* _What to work on_
Locate the word "starts" in the entries below, then gather every line that holds it.

* _Data extract_
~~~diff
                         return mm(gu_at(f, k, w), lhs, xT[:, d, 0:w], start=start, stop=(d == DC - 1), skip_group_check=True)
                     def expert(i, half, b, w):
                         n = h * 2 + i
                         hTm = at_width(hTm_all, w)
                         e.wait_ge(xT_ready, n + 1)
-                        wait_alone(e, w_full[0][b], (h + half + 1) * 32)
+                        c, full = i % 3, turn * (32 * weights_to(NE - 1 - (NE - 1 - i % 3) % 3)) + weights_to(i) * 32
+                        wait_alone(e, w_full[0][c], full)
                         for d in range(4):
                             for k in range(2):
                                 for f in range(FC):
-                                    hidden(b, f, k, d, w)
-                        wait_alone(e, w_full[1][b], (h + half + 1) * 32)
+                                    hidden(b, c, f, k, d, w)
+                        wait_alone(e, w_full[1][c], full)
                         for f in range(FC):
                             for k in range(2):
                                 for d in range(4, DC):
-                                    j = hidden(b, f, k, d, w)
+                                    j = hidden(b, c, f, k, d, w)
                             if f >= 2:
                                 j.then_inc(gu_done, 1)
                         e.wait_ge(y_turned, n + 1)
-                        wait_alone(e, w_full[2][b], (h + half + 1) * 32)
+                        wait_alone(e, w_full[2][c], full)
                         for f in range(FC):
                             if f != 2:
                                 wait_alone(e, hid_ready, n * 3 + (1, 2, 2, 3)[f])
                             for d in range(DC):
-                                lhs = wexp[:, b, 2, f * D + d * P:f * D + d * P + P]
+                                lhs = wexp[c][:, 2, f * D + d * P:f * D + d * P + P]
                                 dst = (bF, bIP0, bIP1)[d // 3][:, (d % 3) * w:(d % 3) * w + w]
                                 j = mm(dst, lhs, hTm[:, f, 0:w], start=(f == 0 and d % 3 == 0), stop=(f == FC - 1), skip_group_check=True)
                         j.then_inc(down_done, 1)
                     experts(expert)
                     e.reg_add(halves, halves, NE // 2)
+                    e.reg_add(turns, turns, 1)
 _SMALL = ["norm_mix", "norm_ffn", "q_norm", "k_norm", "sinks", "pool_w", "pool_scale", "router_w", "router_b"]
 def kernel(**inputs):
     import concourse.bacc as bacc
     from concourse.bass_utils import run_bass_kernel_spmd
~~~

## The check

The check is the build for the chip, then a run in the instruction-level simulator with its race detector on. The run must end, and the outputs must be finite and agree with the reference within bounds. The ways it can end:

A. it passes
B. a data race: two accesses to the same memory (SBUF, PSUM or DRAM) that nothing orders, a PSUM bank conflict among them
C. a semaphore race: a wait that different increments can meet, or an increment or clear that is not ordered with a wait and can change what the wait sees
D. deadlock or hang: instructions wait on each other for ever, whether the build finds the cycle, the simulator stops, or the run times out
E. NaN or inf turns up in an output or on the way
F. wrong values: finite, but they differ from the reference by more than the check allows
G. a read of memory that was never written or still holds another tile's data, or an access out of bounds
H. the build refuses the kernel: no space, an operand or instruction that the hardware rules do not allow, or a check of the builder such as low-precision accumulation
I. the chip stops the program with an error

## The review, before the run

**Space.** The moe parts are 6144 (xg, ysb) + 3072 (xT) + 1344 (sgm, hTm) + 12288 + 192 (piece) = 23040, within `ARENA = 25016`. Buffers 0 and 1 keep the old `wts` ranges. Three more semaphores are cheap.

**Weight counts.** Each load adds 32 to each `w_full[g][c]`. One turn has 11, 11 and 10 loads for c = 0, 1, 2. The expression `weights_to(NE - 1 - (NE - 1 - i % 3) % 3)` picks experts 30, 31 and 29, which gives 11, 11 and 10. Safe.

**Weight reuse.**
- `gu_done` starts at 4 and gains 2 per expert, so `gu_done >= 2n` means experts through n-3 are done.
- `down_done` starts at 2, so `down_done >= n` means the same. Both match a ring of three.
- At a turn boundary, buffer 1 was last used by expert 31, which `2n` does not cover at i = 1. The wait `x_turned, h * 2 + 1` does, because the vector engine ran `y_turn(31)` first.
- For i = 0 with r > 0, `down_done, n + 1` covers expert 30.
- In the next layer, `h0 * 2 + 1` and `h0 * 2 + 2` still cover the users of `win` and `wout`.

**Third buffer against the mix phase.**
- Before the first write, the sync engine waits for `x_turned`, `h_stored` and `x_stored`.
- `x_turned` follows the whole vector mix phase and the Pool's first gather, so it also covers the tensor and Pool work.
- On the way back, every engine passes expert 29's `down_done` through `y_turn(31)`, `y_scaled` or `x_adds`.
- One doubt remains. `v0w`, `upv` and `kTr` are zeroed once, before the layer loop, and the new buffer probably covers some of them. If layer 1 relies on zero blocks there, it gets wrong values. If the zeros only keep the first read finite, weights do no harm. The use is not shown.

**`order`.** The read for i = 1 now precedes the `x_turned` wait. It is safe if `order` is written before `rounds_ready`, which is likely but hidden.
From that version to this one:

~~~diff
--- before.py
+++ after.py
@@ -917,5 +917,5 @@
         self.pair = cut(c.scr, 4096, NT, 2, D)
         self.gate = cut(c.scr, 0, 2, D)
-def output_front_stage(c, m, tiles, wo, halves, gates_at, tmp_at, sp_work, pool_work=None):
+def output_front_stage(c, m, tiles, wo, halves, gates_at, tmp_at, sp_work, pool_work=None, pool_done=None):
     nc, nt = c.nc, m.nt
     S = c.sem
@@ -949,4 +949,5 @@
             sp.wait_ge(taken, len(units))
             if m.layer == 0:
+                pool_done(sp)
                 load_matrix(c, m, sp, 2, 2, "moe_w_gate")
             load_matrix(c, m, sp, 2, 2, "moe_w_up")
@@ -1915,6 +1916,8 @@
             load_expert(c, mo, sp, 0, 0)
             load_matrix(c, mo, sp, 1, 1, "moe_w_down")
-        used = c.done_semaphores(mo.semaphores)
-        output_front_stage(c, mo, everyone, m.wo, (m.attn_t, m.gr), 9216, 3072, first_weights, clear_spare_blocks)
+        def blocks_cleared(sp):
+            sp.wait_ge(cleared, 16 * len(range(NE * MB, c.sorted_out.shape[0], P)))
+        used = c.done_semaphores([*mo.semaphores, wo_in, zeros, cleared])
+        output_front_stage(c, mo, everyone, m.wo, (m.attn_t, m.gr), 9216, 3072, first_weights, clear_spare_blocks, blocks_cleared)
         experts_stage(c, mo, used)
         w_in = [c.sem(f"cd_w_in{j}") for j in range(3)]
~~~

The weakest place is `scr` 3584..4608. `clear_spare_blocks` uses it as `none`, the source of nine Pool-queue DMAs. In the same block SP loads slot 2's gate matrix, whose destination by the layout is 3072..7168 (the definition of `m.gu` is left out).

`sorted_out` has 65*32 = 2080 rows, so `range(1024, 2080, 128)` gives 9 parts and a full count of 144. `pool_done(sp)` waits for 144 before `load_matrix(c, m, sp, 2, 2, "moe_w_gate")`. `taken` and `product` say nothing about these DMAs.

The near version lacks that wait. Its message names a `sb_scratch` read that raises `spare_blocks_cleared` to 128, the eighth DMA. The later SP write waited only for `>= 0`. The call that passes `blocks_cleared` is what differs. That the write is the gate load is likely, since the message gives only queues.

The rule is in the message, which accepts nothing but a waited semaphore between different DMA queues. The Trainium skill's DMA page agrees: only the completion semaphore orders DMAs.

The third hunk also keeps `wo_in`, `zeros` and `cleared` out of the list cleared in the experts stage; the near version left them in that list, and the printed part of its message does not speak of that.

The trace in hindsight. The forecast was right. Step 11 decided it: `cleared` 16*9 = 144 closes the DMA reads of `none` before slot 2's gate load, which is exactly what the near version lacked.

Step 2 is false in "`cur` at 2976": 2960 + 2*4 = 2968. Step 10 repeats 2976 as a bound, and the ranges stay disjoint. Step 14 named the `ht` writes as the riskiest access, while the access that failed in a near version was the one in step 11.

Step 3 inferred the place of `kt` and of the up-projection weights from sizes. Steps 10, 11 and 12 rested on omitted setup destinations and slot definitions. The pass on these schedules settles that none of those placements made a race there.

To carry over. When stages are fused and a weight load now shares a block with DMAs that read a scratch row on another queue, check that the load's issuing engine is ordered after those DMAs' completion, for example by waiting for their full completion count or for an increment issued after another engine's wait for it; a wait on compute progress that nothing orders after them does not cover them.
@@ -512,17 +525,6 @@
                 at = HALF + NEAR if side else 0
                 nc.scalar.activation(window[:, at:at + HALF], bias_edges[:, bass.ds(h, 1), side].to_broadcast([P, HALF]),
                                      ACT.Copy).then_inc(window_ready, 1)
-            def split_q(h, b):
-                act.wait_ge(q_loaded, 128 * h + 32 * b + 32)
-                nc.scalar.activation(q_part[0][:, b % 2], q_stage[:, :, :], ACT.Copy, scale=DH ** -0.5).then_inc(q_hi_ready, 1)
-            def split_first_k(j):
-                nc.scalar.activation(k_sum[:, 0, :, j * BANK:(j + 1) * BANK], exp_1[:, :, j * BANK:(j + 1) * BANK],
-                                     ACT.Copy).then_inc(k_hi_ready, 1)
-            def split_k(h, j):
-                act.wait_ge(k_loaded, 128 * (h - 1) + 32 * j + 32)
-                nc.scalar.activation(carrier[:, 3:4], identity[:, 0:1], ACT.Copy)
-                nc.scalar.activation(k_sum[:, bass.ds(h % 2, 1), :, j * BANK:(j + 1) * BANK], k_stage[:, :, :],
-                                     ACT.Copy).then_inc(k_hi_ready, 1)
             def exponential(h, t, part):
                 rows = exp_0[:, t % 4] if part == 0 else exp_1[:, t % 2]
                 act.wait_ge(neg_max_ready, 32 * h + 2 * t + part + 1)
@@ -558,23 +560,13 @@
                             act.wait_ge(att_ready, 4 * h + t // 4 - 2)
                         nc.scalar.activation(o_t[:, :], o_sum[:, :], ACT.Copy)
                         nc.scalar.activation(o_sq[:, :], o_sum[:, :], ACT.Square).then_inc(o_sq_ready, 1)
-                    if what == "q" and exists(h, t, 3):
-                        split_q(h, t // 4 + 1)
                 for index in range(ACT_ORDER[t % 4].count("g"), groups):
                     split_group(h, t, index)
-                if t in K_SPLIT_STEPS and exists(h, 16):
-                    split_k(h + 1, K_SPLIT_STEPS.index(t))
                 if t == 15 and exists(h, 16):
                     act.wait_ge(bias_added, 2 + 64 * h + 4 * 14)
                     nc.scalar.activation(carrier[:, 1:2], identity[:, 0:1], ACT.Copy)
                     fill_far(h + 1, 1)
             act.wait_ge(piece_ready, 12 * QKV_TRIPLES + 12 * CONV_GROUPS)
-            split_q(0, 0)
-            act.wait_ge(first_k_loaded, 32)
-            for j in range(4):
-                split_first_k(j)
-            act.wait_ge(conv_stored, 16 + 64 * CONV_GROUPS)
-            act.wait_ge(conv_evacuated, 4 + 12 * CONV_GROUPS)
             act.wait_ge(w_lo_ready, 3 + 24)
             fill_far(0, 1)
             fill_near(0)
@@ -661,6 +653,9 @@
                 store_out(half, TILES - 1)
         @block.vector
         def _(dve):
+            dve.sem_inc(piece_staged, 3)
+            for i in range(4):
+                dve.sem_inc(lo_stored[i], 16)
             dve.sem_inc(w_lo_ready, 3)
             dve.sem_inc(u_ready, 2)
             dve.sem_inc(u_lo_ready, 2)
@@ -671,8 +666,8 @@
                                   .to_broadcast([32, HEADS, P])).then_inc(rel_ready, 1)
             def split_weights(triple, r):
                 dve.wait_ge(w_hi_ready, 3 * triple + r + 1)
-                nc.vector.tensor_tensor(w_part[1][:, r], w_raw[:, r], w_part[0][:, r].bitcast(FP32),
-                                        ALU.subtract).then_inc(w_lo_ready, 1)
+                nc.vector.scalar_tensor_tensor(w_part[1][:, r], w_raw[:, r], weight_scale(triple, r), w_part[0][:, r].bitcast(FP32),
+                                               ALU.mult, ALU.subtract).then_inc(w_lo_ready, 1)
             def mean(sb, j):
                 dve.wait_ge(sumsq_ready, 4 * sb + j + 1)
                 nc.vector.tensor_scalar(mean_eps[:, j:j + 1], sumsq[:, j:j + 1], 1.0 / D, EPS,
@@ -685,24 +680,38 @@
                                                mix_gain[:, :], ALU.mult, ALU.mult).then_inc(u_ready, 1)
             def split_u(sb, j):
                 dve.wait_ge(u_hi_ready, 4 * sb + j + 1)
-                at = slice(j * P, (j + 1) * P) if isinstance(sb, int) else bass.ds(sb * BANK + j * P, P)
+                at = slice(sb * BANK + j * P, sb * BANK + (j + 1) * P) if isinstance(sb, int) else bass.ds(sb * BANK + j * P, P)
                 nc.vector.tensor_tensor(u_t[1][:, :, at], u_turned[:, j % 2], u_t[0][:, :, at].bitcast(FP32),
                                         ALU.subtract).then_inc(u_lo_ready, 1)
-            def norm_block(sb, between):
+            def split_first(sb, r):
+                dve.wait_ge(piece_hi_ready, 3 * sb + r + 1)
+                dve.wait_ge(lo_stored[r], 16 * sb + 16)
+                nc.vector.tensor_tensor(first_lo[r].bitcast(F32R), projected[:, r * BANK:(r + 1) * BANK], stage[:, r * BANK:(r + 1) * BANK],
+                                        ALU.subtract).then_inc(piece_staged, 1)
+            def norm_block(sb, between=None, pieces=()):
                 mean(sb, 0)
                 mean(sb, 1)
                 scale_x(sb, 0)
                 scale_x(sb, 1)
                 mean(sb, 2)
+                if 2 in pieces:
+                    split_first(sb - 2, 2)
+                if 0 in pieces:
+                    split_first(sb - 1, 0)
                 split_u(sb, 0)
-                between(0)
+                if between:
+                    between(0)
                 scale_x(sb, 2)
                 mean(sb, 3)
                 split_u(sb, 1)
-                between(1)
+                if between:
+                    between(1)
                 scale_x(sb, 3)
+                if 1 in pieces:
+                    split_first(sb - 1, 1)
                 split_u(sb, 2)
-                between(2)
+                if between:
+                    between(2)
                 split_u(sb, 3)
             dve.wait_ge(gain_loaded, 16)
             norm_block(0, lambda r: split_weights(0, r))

* _Task solution_
- `gu_done` starts at 4 and gains 2 per expert, so `gu_done >= 2n` means experts through n-3 are done.
- `down_done` starts at 2, so `down_done >= n` means the same. Both match a ring of three.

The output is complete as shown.